_AIM OF THE EXERCISE_
Look below for the line containing "after DVE's increment." and the line containing "The trace in"; repeat exactly those two lines and all lines between them, and nothing else.

_MATERIAL FOR THIS TASK_
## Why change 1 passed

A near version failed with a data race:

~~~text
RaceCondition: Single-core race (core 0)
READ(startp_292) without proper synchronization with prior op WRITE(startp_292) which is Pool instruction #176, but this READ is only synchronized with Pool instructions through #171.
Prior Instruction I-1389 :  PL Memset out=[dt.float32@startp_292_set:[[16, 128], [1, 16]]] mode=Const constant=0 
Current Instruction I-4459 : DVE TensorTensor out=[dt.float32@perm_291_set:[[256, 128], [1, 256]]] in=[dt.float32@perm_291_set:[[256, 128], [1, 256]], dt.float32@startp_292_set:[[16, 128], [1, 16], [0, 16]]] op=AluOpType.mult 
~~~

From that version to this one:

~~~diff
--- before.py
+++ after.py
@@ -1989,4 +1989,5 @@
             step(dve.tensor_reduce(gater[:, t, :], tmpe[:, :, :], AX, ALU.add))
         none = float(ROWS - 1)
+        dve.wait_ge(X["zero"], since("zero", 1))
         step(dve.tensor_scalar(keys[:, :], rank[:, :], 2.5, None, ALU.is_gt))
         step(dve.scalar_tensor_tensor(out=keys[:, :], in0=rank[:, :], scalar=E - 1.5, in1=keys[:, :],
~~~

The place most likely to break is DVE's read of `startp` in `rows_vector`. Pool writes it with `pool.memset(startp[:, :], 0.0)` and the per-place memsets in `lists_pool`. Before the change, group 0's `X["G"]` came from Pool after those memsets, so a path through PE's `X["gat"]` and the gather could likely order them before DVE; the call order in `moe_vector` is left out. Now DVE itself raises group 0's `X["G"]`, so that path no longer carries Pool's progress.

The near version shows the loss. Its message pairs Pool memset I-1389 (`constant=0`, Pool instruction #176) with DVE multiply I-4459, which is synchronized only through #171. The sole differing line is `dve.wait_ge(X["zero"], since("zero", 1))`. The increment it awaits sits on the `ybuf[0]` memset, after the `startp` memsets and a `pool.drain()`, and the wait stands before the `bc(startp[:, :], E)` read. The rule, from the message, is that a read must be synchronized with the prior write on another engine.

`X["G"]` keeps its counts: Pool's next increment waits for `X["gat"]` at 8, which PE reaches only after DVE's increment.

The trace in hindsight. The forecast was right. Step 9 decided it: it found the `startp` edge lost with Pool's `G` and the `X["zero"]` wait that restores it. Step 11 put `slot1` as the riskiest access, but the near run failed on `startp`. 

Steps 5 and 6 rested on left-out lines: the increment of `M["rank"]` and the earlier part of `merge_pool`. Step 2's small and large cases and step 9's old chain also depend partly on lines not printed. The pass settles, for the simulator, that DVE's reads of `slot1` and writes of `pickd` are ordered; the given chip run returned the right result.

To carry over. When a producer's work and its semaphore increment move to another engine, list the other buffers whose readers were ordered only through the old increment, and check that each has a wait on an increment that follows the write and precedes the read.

_TASK OUTPUT_
`X["G"]` keeps its counts: Pool's next increment waits for `X["gat"]` at 8, which PE reaches only after DVE's increment.

The trace in hindsight. The forecast was right. Step 9 decided it: it found the `startp` edge lost with Pool's `G` and the `X["zero"]` wait that restores it. Step 11 put `slot1` as the riskiest access, but the near run failed on `startp`. 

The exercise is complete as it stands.